» Your assignment
Scan the data below and copy each line where "goes" occurs.

[Start of Attachment]

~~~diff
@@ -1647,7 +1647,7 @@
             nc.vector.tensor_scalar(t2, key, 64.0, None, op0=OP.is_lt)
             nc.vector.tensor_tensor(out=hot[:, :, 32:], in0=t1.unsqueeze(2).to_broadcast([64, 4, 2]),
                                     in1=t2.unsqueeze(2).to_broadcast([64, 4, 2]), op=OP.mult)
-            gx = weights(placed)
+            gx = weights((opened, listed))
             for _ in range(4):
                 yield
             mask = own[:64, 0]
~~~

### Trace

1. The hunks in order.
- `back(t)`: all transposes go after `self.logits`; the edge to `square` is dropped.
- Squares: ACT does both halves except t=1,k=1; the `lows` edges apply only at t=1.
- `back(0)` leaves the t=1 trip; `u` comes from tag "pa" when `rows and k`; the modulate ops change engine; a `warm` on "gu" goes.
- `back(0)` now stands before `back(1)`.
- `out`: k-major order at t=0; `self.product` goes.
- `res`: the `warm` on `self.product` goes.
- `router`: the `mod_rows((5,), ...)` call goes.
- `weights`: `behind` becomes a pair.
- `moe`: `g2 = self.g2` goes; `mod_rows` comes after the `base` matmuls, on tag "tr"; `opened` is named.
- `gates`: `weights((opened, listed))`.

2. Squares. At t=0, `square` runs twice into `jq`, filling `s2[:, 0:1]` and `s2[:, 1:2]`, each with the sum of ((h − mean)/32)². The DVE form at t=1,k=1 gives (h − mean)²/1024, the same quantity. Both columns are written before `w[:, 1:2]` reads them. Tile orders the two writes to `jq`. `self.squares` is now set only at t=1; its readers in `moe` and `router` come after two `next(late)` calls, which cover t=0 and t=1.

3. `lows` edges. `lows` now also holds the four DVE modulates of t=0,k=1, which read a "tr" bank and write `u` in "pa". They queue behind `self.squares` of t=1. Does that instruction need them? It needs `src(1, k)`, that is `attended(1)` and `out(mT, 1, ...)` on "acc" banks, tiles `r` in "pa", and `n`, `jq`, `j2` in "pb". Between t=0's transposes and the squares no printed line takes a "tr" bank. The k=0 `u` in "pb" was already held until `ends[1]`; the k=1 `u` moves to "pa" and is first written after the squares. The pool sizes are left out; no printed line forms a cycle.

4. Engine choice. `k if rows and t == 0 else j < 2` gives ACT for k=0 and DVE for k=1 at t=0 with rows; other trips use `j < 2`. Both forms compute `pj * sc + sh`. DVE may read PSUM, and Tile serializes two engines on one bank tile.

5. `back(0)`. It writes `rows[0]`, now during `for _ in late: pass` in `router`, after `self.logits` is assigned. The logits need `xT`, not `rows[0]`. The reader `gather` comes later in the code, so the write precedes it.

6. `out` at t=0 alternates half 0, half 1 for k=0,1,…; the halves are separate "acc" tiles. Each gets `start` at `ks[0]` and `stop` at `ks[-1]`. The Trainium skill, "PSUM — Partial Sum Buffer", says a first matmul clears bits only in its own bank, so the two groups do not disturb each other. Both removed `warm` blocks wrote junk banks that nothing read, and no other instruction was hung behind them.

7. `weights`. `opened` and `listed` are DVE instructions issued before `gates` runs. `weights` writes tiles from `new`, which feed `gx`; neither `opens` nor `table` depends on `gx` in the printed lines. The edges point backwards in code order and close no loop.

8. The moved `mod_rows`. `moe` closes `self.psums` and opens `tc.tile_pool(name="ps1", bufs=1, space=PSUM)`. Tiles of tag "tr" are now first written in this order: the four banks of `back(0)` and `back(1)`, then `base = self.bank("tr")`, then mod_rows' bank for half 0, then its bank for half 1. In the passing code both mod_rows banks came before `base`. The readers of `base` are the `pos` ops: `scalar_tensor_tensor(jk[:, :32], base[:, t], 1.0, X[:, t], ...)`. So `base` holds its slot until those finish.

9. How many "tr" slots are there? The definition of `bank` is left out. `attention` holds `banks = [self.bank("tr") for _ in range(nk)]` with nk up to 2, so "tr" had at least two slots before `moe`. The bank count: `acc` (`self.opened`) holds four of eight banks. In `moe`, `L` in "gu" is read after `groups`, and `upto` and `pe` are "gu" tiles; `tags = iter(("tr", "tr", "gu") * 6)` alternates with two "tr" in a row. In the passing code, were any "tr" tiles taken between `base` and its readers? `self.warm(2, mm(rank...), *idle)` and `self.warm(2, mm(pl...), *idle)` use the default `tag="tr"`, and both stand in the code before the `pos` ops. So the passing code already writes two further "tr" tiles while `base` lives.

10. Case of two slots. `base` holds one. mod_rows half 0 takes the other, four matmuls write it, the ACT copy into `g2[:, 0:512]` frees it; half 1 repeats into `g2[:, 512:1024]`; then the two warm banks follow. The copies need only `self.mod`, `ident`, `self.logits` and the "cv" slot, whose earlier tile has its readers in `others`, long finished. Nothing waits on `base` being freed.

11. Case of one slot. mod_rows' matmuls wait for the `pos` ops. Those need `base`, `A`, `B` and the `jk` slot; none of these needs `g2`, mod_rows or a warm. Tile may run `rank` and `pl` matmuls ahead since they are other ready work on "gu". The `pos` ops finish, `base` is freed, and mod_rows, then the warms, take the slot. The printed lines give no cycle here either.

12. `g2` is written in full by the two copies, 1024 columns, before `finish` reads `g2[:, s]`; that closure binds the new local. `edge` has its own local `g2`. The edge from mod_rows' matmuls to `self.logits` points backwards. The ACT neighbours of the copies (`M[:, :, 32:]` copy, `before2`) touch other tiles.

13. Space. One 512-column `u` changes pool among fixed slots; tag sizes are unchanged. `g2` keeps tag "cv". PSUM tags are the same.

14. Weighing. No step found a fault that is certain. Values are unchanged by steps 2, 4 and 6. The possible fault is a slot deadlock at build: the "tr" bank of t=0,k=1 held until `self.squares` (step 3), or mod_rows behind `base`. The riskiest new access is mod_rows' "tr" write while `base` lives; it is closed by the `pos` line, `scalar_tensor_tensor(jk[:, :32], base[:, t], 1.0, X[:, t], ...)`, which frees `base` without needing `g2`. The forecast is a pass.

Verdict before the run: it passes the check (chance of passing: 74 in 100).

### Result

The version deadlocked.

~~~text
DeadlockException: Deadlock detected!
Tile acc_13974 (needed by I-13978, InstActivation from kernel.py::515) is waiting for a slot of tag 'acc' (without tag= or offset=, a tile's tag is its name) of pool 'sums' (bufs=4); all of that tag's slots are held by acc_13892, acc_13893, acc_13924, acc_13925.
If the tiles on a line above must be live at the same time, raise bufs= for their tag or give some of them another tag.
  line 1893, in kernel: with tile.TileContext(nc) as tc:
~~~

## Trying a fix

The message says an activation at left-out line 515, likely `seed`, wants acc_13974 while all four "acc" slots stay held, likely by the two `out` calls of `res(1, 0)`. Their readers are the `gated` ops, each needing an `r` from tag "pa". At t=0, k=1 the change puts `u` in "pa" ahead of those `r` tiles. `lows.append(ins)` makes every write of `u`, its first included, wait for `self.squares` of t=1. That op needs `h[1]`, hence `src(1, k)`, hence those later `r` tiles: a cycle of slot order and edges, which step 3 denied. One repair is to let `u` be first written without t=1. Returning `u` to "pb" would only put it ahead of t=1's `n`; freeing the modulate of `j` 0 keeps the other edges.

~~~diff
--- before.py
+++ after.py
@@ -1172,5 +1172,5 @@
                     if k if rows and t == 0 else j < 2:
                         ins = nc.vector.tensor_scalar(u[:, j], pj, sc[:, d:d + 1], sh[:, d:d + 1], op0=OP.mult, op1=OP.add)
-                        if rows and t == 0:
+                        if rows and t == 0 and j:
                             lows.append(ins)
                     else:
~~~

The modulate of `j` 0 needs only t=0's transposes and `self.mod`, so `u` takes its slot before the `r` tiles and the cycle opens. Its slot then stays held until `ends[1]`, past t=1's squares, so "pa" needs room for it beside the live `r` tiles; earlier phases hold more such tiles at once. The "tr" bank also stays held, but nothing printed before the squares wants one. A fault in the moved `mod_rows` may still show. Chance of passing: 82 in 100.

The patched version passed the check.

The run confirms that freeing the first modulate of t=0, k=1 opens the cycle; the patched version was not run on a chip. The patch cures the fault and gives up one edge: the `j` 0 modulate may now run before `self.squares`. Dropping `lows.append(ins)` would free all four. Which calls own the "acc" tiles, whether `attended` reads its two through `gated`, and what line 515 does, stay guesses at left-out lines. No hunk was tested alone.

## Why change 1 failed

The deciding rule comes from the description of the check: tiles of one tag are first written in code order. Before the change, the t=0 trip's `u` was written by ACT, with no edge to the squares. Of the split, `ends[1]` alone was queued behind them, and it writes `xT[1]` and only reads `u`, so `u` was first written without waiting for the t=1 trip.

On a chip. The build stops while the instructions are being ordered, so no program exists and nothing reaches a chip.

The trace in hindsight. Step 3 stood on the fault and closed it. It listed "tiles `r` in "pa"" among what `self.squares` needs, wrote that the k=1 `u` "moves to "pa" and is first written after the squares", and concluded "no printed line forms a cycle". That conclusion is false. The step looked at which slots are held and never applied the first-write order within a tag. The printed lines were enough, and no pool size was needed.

[End of Attachment]
[Start of Attachment]

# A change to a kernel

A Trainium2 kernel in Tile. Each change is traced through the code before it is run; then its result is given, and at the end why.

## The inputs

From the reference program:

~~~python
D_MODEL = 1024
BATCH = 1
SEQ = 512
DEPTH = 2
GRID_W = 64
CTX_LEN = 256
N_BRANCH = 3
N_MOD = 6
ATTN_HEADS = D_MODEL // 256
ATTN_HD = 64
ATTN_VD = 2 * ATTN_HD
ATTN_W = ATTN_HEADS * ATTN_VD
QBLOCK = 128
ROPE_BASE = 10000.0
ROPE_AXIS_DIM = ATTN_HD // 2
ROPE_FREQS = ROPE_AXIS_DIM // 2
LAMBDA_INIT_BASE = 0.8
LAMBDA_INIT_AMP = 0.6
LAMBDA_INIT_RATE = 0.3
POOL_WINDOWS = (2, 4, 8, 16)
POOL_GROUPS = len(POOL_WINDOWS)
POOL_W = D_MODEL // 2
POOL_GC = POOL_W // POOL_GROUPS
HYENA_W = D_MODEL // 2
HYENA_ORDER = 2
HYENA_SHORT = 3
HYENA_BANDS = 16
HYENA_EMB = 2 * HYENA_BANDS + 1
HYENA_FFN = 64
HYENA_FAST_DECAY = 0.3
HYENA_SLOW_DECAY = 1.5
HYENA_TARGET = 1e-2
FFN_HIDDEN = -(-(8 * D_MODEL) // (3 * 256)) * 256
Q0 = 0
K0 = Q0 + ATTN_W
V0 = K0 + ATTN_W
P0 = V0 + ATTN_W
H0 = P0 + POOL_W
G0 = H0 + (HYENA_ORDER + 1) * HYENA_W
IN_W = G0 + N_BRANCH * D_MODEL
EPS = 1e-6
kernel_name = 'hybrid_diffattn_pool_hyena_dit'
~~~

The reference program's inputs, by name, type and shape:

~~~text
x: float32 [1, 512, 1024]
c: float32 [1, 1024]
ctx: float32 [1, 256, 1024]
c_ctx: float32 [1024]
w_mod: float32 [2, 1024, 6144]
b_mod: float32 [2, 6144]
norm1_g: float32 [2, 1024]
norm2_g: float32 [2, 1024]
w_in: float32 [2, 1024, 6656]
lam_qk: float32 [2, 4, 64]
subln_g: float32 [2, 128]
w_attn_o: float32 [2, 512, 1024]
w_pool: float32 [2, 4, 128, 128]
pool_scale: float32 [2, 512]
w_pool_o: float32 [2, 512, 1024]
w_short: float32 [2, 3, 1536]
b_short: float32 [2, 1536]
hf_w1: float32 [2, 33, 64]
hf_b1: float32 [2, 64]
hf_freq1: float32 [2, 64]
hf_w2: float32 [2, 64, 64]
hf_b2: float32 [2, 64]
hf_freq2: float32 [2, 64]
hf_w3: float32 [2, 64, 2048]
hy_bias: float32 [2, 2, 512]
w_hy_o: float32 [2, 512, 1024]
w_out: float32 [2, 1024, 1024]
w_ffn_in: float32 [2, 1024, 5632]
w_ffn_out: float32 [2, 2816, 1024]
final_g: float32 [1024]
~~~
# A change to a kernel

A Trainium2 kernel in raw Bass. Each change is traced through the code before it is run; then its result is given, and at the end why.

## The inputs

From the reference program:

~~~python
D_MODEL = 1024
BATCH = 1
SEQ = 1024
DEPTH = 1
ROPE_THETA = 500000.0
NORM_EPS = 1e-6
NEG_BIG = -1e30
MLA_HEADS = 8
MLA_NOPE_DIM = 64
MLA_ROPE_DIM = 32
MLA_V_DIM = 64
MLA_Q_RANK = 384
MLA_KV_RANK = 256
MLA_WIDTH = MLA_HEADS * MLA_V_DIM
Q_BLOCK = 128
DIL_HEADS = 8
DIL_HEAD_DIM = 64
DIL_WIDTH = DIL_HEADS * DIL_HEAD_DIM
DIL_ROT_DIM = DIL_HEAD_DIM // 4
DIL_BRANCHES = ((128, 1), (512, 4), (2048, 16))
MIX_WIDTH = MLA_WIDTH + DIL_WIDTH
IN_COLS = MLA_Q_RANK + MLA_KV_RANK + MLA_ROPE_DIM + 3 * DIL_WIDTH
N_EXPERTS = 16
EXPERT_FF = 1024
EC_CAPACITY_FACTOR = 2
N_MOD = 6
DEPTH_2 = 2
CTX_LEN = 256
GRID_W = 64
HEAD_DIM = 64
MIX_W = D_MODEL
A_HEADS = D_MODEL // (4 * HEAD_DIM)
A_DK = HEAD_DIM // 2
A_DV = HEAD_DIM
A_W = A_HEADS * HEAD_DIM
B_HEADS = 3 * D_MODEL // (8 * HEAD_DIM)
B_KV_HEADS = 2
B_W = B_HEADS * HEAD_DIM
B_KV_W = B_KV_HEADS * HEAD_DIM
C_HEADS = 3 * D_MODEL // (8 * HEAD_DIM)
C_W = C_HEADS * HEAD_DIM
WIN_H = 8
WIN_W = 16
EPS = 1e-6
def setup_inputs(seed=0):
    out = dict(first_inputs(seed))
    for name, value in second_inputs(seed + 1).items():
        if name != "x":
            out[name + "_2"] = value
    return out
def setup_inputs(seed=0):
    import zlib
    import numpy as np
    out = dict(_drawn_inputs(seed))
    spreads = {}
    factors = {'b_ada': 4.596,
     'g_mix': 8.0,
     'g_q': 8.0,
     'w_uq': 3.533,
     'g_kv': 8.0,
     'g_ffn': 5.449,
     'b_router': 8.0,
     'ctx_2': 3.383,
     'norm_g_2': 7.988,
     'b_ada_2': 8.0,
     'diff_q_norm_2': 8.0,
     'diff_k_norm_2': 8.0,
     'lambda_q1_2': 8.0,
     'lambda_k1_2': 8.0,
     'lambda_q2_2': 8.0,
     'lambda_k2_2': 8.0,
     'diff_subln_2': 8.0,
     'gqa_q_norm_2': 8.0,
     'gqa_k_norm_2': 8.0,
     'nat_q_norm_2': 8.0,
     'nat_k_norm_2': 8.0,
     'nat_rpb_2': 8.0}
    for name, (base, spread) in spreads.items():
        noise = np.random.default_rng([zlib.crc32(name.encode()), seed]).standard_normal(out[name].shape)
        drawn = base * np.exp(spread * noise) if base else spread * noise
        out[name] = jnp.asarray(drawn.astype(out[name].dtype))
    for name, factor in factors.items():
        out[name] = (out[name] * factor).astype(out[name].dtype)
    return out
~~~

[End of Attachment]

» Reply
- `back(0)` leaves the t=1 trip; `u` comes from tag "pa" when `rows and k`; the modulate ops change engine; a `warm` on "gu" goes.
- `out`: k-major order at t=0; `self.product` goes.
- `res`: the `warm` on `self.product` goes.
- `router`: the `mod_rows((5,), ...)` call goes.
- `moe`: `g2 = self.g2` goes; `mod_rows` comes after the `base` matmuls, on tag "tr"; `opened` is named.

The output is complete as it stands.